In how many lines of the listing does the string "inputs" appear? Give only the number.
::::::::::
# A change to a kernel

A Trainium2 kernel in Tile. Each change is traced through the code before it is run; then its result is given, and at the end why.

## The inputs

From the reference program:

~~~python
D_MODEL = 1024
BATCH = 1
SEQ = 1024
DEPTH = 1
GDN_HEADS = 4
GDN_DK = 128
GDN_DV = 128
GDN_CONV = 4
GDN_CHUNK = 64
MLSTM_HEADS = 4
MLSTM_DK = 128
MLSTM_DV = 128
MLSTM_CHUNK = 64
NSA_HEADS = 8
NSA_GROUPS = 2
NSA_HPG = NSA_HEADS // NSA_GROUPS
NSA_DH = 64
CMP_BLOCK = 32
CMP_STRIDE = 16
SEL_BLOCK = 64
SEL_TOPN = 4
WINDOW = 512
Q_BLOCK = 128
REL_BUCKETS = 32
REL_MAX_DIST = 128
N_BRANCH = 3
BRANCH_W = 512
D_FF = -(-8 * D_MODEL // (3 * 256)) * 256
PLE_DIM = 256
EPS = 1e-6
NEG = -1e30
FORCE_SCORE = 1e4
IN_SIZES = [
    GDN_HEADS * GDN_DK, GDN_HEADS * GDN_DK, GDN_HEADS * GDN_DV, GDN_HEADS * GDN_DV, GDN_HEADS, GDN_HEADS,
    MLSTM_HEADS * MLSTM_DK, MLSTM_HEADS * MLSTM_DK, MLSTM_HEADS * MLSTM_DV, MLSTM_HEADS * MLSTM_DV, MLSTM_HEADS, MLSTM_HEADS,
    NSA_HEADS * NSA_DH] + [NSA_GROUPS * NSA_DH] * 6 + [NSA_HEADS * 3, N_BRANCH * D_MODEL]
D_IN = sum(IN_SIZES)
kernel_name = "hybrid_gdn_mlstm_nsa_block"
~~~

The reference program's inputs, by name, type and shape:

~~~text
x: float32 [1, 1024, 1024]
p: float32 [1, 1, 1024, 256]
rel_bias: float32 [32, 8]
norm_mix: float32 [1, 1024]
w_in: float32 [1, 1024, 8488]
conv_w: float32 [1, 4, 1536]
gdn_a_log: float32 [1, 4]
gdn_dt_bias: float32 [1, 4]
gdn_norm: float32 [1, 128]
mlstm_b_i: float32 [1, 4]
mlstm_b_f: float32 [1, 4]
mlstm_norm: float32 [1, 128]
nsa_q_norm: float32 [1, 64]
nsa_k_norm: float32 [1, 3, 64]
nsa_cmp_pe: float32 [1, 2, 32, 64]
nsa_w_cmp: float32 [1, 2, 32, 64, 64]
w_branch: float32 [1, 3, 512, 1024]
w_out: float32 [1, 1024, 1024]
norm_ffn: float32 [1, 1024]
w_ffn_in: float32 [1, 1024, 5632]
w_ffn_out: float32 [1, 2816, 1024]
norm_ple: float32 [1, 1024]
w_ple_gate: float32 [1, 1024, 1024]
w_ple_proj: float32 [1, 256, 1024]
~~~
::::::::::
ANSWER TO THE EXERCISE: 2